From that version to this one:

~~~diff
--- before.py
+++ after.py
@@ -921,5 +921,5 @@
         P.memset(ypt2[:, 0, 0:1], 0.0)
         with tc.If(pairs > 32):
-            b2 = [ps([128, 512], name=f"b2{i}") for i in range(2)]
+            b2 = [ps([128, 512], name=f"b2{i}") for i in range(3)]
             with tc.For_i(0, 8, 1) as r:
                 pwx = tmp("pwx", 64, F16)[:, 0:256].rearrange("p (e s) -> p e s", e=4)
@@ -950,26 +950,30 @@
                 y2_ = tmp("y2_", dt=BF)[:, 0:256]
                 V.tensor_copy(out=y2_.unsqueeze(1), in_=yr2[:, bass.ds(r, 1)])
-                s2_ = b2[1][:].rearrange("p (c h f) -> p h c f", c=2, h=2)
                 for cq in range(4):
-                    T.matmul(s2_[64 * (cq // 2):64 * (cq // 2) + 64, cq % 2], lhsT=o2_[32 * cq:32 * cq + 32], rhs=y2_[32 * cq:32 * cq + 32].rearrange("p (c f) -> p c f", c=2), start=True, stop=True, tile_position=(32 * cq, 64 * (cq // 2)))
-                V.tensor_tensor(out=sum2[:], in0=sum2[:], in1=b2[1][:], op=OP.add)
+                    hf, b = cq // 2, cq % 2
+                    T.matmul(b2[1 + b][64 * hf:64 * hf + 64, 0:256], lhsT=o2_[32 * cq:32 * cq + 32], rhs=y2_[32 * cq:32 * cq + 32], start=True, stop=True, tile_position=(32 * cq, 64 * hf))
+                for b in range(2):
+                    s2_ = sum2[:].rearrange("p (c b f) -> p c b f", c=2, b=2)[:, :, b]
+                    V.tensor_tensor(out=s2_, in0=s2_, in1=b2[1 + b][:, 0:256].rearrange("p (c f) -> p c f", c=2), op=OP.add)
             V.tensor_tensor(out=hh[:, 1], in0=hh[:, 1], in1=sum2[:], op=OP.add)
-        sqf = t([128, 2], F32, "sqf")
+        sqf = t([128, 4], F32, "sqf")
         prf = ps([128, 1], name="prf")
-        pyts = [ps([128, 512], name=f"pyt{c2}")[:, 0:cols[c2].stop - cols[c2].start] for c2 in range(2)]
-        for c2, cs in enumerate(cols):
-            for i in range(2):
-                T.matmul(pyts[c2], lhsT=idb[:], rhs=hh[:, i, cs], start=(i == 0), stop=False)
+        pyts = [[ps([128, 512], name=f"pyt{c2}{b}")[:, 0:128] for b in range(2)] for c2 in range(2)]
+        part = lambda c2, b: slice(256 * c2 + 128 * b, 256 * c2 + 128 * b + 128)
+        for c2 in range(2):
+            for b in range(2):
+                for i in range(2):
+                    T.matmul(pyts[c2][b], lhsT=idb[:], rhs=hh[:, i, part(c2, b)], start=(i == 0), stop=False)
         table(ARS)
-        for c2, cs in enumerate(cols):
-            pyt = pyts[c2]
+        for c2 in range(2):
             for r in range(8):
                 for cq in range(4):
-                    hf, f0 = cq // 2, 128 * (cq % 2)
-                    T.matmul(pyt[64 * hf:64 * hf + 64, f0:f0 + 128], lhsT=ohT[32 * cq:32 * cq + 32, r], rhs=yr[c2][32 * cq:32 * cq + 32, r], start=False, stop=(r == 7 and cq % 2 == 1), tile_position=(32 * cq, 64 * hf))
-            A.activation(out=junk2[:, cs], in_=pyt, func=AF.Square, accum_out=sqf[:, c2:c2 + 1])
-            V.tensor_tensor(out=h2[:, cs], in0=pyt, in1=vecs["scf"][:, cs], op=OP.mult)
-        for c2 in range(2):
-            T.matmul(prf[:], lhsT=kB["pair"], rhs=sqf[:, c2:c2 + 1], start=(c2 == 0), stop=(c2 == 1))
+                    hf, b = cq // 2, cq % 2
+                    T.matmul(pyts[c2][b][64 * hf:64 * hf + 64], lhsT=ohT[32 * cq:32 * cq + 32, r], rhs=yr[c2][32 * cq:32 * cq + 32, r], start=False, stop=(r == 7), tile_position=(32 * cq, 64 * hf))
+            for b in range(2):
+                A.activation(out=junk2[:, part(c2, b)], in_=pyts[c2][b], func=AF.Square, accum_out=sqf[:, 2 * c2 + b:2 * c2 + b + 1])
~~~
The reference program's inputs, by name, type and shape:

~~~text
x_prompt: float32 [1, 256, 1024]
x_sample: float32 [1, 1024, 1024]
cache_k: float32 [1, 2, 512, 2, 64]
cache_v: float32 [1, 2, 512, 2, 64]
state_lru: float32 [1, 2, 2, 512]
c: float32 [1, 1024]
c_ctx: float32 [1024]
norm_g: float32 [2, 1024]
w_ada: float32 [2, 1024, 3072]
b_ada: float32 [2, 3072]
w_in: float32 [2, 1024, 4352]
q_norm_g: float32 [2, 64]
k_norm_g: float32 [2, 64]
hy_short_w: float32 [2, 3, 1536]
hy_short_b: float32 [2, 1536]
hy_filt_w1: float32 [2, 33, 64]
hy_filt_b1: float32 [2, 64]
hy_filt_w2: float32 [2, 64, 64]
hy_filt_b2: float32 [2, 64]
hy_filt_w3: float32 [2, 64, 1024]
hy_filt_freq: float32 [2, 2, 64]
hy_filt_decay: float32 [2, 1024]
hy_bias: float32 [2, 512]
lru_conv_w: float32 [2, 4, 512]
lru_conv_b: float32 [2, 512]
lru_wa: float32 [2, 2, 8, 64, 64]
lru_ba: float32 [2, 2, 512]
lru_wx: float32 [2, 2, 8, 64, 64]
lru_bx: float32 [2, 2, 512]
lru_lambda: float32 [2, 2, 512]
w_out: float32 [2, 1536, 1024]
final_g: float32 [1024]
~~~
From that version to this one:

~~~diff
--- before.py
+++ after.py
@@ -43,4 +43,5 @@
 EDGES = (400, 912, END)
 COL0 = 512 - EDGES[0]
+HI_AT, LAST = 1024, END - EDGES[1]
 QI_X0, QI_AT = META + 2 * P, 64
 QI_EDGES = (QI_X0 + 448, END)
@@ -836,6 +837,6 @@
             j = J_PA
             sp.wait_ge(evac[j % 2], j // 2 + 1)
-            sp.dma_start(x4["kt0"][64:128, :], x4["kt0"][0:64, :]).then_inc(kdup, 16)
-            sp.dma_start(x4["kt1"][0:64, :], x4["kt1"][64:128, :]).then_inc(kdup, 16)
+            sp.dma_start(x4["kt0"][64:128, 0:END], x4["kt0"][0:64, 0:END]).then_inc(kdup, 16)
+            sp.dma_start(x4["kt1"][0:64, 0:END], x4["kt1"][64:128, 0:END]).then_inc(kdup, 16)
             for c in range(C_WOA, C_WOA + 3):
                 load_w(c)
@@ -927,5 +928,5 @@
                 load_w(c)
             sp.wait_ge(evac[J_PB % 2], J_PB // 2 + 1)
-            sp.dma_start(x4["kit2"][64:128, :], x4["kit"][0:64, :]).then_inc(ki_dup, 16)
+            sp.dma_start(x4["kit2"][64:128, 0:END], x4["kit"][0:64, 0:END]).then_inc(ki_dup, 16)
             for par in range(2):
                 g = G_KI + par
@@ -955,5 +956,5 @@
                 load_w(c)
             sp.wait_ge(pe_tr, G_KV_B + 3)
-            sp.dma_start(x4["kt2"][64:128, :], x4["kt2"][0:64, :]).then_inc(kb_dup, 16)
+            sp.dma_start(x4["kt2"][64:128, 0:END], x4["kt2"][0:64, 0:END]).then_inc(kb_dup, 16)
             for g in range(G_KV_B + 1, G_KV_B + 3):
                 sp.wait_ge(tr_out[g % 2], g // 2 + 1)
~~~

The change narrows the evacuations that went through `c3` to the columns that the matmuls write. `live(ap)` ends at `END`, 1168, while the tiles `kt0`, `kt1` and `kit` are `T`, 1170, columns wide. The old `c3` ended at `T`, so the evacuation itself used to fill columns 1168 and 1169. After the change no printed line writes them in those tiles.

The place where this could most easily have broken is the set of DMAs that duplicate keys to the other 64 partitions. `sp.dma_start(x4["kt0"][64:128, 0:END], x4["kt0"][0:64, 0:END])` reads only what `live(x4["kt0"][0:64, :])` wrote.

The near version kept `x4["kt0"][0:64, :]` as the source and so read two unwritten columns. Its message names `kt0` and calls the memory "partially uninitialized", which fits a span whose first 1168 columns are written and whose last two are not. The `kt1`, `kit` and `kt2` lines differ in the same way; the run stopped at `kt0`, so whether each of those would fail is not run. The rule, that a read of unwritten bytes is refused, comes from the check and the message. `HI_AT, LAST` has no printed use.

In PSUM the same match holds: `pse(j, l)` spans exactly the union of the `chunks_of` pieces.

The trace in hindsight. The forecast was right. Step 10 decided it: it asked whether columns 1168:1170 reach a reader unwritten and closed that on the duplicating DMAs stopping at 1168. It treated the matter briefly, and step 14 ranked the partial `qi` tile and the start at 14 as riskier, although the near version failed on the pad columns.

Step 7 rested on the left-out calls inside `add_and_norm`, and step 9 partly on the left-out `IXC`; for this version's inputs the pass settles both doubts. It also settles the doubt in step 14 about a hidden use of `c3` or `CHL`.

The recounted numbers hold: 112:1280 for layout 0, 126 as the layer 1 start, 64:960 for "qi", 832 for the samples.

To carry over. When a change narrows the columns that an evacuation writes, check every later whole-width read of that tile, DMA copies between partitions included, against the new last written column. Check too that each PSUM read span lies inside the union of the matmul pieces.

### Exercise requirements
Starting at the line that has "x_sample: float32 [1, 1024, 1024]" and ending at the line that has "QI_EDGES = (QI_X0 + 448, END)", please write out the lines above exactly, leaving out all others.

### Output below
x_sample: float32 [1, 1024, 1024]
cache_k: float32 [1, 2, 512, 2, 64]
cache_v: float32 [1, 2, 512, 2, 64]
state_lru: float32 [1, 2, 2, 512]
c: float32 [1, 1024]
c_ctx: float32 [1024]
norm_g: float32 [2, 1024]
w_ada: float32 [2, 1024, 3072]
b_ada: float32 [2, 3072]
w_in: float32 [2, 1024, 4352]
q_norm_g: float32 [2, 64]
k_norm_g: float32 [2, 64]
hy_short_w: float32 [2, 3, 1536]
hy_short_b: float32 [2, 1536]
hy_filt_w1: float32 [2, 33, 64]
hy_filt_b1: float32 [2, 64]
hy_filt_w2: float32 [2, 64, 64]
hy_filt_b2: float32 [2, 64]
hy_filt_w3: float32 [2, 64, 1024]
hy_filt_freq: float32 [2, 2, 64]
hy_filt_decay: float32 [2, 1024]
hy_bias: float32 [2, 512]
lru_conv_w: float32 [2, 4, 512]
lru_conv_b: float32 [2, 512]
lru_wa: float32 [2, 2, 8, 64, 64]
lru_ba: float32 [2, 2, 512]
lru_wx: float32 [2, 2, 8, 64, 64]
lru_bx: float32 [2, 2, 512]
lru_lambda: float32 [2, 2, 512]
w_out: float32 [2, 1536, 1024]
final_g: float32 [1024]
~~~
From that version to this one:

~~~diff
--- before.py
+++ after.py
@@ -43,4 +43,5 @@
 EDGES = (400, 912, END)
 COL0 = 512 - EDGES[0]
+HI_AT, LAST = 1024, END - EDGES[1]
 QI_X0, QI_AT = META + 2 * P, 64
 QI_EDGES = (QI_X0 + 448, END)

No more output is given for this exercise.